Data provided:
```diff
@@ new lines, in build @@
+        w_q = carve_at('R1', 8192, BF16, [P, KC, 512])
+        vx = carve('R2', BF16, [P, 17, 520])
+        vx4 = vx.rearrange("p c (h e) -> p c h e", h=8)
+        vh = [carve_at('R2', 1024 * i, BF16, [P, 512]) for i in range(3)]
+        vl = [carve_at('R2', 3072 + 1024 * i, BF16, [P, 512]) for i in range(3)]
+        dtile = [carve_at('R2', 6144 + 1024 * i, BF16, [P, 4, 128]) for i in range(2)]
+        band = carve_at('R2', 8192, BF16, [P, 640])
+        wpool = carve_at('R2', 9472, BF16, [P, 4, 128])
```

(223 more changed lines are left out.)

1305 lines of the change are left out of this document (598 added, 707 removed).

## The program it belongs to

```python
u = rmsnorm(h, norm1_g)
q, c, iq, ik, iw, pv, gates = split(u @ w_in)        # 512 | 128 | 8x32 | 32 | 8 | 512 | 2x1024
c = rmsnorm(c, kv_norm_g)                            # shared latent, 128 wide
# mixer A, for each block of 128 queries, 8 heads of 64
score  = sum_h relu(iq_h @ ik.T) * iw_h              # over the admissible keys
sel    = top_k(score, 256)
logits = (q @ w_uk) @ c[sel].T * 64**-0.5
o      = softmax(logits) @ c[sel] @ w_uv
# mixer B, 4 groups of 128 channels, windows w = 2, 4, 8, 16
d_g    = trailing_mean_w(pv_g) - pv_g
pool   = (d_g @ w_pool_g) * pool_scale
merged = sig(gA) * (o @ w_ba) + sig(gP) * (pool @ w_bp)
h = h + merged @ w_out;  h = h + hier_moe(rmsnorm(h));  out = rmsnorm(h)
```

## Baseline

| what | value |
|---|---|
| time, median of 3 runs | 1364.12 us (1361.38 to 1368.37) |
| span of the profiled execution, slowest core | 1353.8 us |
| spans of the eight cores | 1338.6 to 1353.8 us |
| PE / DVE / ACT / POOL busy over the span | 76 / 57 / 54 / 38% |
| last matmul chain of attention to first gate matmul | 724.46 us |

==

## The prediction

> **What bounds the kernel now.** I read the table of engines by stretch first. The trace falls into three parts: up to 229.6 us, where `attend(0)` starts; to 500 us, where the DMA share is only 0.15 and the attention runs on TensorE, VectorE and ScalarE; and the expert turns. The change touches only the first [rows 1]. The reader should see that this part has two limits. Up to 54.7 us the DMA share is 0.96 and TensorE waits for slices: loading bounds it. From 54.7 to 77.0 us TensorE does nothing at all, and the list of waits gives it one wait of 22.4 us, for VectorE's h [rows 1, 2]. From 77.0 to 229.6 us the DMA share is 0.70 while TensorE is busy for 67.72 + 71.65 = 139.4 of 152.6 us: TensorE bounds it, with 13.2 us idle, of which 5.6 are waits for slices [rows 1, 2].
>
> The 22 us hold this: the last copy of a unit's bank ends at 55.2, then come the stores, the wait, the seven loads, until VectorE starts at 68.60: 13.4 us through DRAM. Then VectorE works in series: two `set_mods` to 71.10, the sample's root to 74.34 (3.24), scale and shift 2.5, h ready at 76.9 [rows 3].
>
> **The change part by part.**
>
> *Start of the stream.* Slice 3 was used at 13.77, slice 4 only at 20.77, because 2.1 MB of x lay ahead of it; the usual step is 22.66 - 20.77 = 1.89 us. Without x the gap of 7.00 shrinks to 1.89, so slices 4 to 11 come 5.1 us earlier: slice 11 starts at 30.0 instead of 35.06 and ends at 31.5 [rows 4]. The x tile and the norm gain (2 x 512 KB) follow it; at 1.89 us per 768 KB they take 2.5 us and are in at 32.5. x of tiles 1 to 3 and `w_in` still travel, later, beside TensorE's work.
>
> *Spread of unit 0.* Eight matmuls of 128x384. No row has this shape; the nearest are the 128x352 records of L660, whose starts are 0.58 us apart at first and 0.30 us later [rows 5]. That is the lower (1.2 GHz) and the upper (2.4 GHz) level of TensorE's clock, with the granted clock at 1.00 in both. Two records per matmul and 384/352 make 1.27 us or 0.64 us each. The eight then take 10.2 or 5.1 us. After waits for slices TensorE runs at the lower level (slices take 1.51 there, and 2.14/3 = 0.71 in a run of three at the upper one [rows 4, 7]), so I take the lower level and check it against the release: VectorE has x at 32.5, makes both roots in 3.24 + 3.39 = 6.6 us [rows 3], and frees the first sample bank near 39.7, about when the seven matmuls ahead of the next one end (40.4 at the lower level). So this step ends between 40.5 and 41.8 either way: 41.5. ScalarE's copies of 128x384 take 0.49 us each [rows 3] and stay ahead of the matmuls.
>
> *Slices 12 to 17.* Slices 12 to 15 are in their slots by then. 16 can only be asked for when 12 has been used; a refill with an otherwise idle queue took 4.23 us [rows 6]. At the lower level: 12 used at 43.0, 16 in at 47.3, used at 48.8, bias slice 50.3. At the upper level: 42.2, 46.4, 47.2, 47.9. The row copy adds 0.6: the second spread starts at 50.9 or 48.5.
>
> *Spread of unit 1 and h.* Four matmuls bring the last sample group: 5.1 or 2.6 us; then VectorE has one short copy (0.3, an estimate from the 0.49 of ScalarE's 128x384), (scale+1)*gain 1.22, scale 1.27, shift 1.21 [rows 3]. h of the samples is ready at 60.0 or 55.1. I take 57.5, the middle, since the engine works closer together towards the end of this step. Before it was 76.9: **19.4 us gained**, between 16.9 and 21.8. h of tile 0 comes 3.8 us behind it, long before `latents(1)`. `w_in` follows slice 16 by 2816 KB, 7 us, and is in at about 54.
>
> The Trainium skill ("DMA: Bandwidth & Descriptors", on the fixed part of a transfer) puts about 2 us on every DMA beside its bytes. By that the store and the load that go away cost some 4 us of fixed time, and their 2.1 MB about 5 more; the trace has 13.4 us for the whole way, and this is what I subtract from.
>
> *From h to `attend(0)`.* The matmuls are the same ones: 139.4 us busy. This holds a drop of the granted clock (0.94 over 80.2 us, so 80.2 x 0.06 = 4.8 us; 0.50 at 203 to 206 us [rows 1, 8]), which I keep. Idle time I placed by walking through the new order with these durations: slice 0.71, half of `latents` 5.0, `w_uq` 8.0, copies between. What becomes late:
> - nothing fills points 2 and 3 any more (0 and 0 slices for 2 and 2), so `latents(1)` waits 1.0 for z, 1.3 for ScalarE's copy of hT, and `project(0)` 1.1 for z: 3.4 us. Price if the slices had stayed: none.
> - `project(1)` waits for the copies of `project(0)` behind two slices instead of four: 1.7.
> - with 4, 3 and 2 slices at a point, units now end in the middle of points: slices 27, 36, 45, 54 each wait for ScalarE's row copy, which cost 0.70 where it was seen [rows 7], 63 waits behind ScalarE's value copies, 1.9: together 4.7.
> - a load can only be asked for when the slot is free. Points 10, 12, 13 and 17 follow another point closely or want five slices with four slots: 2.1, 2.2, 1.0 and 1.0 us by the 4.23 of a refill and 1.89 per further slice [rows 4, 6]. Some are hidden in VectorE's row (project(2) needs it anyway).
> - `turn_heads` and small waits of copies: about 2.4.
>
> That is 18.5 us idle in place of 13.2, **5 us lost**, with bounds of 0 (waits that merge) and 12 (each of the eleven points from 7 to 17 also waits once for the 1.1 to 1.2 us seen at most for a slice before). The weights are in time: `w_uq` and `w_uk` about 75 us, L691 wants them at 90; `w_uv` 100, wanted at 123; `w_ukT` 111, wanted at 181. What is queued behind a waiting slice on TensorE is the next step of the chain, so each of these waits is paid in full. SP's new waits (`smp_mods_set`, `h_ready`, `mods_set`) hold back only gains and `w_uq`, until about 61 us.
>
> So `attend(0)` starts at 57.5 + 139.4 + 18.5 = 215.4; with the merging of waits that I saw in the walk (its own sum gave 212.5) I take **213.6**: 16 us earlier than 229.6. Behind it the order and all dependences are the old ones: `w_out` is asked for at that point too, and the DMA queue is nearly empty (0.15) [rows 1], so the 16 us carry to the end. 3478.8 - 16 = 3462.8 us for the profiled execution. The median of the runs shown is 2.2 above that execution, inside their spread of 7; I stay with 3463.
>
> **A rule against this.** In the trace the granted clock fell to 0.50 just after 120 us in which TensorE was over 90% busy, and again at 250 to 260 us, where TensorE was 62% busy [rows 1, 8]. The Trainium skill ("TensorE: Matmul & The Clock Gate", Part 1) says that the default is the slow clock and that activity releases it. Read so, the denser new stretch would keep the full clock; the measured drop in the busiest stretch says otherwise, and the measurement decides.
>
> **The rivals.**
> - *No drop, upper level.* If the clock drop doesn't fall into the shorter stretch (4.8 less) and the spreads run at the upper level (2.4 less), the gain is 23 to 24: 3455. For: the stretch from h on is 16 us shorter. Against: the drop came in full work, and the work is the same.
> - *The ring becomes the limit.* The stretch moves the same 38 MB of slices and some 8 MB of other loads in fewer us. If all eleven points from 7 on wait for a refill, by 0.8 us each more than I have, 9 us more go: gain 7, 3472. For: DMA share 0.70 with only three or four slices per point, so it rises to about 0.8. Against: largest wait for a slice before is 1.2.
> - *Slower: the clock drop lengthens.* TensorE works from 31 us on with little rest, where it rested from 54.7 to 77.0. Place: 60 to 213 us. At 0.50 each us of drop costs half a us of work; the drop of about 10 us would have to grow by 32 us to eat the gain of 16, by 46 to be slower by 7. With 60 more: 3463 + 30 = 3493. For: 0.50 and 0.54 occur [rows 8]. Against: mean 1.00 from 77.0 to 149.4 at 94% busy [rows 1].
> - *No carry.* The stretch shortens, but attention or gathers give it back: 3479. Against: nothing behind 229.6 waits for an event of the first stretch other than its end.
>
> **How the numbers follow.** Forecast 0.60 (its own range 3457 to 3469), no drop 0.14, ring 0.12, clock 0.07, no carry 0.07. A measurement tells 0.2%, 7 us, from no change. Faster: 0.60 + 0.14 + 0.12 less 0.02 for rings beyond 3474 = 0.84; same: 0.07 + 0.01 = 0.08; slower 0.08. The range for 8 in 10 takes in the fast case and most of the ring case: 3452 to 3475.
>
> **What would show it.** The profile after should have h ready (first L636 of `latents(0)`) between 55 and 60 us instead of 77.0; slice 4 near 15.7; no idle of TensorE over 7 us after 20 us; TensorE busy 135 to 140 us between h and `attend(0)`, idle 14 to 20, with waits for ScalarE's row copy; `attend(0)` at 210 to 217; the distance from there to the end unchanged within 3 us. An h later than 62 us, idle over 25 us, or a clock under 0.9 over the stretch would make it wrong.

Activity: Looking back over the data above, restate word for word the lines that begin at the line with "what | value |" and end at the line with "724.46 us |", inclusive.

Finished task:
| what | value |
|---|---|
| time, median of 3 runs | 1364.12 us (1361.38 to 1368.37) |
| span of the profiled execution, slowest core | 1353.8 us |
| spans of the eight cores | 1338.6 to 1353.8 us |
| PE / DVE / ACT / POOL busy over the span | 76 / 57 / 54 / 38% |
| last matmul chain of attention to first gate matmul | 724.46 us |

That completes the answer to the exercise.